Task material Block Start
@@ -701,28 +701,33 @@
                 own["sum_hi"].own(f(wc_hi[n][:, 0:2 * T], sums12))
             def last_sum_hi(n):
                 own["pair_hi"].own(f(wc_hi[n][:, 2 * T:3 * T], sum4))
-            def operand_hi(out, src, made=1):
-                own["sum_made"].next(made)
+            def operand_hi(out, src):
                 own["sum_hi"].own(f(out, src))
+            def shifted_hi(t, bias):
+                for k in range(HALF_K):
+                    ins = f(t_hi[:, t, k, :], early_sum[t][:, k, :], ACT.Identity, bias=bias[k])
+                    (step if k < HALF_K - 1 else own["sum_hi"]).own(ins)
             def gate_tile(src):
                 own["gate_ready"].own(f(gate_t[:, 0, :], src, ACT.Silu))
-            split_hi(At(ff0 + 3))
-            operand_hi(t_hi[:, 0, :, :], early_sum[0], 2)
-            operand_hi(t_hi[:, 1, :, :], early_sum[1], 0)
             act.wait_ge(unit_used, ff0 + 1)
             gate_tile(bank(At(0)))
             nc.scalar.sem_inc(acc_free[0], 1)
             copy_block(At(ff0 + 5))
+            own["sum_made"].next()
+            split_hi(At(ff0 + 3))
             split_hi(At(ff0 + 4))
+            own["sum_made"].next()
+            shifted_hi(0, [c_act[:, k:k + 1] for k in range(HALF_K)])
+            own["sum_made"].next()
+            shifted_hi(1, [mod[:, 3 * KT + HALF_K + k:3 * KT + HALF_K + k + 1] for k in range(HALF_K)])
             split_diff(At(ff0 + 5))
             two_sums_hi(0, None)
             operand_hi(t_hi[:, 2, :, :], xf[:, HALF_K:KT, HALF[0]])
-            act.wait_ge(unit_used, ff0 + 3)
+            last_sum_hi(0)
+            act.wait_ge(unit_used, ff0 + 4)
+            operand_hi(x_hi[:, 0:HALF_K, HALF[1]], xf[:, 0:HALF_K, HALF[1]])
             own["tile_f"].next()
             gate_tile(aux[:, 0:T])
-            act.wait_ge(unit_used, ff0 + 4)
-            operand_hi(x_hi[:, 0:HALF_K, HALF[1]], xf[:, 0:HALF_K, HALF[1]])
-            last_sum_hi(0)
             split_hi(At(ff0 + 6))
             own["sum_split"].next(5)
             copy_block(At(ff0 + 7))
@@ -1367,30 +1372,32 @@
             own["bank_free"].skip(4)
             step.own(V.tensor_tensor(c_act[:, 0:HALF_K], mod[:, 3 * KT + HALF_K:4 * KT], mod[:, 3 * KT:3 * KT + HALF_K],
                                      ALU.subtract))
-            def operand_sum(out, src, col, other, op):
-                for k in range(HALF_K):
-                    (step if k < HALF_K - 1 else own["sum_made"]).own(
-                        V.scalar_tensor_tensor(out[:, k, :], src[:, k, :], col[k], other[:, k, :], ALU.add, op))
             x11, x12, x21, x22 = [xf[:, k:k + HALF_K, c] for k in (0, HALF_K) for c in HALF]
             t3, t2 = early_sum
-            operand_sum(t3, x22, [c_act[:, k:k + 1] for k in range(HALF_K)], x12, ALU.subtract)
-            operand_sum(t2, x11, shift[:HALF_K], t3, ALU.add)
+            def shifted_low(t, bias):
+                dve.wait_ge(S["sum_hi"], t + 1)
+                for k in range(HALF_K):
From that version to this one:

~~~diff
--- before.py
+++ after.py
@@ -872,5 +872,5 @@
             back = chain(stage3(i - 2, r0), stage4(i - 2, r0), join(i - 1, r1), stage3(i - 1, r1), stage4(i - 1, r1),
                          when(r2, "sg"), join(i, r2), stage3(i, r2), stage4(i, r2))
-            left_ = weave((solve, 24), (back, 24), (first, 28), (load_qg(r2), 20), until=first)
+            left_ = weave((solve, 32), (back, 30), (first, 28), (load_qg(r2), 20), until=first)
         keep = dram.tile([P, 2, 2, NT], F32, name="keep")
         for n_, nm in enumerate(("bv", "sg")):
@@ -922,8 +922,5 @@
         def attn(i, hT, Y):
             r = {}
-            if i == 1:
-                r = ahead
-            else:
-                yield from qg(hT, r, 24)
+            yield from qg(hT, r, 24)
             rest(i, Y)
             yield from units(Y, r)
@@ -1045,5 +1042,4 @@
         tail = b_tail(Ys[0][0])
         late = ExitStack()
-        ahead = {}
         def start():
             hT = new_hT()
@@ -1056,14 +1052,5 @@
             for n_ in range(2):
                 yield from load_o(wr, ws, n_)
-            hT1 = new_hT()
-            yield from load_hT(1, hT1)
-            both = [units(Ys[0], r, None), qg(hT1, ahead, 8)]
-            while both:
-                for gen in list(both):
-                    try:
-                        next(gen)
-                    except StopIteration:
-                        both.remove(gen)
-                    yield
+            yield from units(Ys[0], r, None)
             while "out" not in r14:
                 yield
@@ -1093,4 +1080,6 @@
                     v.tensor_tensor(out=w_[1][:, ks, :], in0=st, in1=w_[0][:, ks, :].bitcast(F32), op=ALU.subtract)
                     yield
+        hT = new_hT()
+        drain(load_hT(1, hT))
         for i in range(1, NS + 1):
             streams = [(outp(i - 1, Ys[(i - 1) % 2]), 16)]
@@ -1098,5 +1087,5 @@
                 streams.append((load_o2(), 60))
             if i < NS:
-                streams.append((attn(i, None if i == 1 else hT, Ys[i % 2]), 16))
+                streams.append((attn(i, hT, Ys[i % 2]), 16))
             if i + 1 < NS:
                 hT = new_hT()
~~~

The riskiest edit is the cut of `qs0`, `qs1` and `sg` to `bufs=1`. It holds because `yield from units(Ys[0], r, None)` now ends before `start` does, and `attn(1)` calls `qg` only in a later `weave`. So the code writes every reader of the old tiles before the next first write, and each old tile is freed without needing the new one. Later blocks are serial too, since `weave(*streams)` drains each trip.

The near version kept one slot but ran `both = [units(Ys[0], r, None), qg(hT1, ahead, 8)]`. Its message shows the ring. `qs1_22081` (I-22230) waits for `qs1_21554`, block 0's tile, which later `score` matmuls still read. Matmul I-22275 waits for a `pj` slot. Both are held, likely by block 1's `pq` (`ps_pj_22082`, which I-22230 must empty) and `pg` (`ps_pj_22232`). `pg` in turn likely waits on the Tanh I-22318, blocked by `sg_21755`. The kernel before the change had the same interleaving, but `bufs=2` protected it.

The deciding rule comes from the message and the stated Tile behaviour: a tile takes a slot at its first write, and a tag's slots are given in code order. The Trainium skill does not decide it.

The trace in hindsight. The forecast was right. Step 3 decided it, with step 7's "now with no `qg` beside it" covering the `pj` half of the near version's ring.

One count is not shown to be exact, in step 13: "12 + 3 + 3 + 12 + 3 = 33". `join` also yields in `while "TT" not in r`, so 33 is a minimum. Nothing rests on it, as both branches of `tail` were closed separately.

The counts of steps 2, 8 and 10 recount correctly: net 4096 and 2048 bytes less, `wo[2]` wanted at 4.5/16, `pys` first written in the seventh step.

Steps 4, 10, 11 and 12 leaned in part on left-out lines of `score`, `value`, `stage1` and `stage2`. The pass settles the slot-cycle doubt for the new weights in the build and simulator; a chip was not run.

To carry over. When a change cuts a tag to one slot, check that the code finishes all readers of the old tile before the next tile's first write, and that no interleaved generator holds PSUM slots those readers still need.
Task material Block End
--- What this task involves ---
Both the line containing "yield from load_o(wr, ws, n_)" and the line containing "streams.append((attn(i, hT, Ys[i % 2]), 16))" belong in the answer. Print them and every line above that falls between them exactly, and no others.

--- Response area ---
                 yield from load_o(wr, ws, n_)
-            hT1 = new_hT()
-            yield from load_hT(1, hT1)
-            both = [units(Ys[0], r, None), qg(hT1, ahead, 8)]
-            while both:
-                for gen in list(both):
-                    try:
-                        next(gen)
-                    except StopIteration:
-                        both.remove(gen)
-                    yield
+            yield from units(Ys[0], r, None)
             while "out" not in r14:
                 yield
@@ -1093,4 +1080,6 @@
                     v.tensor_tensor(out=w_[1][:, ks, :], in0=st, in1=w_[0][:, ks, :].bitcast(F32), op=ALU.subtract)
                     yield
+        hT = new_hT()
+        drain(load_hT(1, hT))
         for i in range(1, NS + 1):
             streams = [(outp(i - 1, Ys[(i - 1) % 2]), 16)]
@@ -1098,5 +1087,5 @@
                 streams.append((load_o2(), 60))
             if i < NS:
-                streams.append((attn(i, None if i == 1 else hT, Ys[i % 2]), 16))
+                streams.append((attn(i, hT, Ys[i % 2]), 16))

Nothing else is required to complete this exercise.